◆ **YOUR ASSIGNMENT**: Look through the data below for the line with "The change splits" and the line with "no circle forms.", then output those two and all lines in between, exactly as written.

◆ **DATASET EXTRACT**:
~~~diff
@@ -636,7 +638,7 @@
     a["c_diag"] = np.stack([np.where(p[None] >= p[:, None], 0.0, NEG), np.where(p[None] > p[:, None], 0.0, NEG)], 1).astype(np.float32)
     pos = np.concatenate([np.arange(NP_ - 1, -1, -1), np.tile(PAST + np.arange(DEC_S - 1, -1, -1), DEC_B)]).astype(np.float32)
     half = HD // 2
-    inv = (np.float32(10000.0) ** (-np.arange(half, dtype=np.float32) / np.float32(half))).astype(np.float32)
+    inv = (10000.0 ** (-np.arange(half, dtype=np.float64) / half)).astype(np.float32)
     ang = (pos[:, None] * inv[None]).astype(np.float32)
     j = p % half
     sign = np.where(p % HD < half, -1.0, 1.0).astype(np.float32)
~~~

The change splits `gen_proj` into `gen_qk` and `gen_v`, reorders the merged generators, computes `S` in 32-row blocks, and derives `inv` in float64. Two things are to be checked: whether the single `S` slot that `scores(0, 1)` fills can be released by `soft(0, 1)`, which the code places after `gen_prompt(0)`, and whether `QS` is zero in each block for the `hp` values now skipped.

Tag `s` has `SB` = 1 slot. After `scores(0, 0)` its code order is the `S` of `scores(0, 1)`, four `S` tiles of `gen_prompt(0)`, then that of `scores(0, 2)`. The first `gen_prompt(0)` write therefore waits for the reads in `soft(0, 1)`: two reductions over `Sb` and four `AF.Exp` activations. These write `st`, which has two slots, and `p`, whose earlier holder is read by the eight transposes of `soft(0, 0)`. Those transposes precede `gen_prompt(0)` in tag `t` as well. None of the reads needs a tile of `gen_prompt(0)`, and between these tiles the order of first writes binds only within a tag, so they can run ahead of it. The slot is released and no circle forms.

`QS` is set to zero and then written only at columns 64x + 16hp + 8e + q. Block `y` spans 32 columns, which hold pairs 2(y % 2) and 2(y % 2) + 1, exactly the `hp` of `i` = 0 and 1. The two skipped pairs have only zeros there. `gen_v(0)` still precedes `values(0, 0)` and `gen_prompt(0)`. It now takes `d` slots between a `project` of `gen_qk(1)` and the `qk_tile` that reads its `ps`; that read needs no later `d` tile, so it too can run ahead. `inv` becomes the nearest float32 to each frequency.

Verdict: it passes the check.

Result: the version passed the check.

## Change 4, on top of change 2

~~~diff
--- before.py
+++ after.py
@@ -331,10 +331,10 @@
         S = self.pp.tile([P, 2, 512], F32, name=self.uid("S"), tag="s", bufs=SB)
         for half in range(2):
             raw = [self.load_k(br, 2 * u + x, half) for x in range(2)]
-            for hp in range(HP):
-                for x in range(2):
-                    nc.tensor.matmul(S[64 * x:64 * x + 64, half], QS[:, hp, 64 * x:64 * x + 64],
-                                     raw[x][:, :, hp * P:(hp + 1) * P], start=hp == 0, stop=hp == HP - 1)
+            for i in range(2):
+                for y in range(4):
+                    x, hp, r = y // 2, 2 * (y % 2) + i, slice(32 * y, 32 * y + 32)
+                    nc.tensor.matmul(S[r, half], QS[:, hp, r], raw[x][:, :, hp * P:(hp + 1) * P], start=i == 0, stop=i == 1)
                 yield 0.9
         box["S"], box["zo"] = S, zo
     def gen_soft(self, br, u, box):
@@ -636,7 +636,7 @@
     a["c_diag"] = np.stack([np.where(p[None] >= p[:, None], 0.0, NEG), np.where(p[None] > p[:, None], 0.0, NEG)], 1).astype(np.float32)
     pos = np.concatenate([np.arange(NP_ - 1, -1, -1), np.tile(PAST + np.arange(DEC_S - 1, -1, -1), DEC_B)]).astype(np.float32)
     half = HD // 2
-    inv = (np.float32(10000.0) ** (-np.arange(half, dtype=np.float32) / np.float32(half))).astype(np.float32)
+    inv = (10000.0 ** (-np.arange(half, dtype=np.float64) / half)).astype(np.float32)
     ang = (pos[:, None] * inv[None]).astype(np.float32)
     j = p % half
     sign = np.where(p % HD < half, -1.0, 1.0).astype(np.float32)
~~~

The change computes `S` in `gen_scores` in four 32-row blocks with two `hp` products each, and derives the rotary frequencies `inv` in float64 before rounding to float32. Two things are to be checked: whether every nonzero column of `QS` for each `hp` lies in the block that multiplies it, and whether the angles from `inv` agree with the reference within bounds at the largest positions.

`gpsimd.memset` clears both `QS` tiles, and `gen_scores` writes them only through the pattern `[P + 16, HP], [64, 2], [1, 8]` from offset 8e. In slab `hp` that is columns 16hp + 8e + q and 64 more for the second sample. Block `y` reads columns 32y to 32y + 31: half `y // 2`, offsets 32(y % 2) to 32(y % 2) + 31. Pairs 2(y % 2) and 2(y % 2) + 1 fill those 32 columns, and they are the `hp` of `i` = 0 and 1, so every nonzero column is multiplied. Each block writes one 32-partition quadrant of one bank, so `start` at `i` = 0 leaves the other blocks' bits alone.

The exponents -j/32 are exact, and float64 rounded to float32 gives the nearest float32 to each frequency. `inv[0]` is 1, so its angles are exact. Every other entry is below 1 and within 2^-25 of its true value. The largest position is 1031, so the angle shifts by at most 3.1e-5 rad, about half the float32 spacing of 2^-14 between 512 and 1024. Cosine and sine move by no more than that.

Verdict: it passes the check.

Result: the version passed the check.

...

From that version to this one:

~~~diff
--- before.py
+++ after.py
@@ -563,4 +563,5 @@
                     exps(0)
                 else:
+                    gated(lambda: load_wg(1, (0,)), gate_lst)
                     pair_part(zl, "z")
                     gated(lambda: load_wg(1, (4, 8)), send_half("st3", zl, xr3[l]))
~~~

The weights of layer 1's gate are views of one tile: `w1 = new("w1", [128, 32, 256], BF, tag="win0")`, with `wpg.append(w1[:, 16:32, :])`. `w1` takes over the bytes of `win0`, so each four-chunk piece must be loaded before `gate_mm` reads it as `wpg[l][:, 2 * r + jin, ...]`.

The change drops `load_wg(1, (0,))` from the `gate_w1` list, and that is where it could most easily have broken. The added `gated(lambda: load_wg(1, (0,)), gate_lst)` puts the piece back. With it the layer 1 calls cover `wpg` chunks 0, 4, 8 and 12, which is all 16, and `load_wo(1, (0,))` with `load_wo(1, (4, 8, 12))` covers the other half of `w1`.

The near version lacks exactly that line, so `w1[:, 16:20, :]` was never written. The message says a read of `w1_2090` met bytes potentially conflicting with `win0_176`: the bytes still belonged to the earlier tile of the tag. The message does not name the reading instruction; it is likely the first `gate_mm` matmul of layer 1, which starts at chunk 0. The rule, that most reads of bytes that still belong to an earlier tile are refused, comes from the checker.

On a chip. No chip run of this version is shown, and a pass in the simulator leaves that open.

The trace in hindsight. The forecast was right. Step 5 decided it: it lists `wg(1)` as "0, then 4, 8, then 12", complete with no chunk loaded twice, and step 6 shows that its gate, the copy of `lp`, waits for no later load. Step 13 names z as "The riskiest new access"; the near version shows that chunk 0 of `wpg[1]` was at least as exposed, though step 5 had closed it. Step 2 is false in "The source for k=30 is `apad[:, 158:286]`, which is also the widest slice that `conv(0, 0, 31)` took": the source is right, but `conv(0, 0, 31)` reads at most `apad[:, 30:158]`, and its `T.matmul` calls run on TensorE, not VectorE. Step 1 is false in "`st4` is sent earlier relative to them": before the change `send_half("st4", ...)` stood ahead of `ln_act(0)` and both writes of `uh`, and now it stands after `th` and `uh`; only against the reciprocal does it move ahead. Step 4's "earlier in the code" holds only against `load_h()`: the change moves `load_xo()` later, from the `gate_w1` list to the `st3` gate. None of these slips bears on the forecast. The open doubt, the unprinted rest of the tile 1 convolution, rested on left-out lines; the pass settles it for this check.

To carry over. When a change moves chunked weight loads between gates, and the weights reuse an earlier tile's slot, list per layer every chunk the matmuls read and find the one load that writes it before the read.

◆ **ANSWER AREA**:
The change splits `gen_proj` into `gen_qk` and `gen_v`, reorders the merged generators, computes `S` in 32-row blocks, and derives `inv` in float64. Two things are to be checked: whether the single `S` slot that `scores(0, 1)` fills can be released by `soft(0, 1)`, which the code places after `gen_prompt(0)`, and whether `QS` is zero in each block for the `hp` values now skipped.

Tag `s` has `SB` = 1 slot. After `scores(0, 0)` its code order is the `S` of `scores(0, 1)`, four `S` tiles of `gen_prompt(0)`, then that of `scores(0, 2)`. The first `gen_prompt(0)` write therefore waits for the reads in `soft(0, 1)`: two reductions over `Sb` and four `AF.Exp` activations. These write `st`, which has two slots, and `p`, whose earlier holder is read by the eight transposes of `soft(0, 0)`. Those transposes precede `gen_prompt(0)` in tag `t` as well. None of the reads needs a tile of `gen_prompt(0)`, and between these tiles the order of first writes binds only within a tag, so they can run ahead of it. The slot is released and no circle forms.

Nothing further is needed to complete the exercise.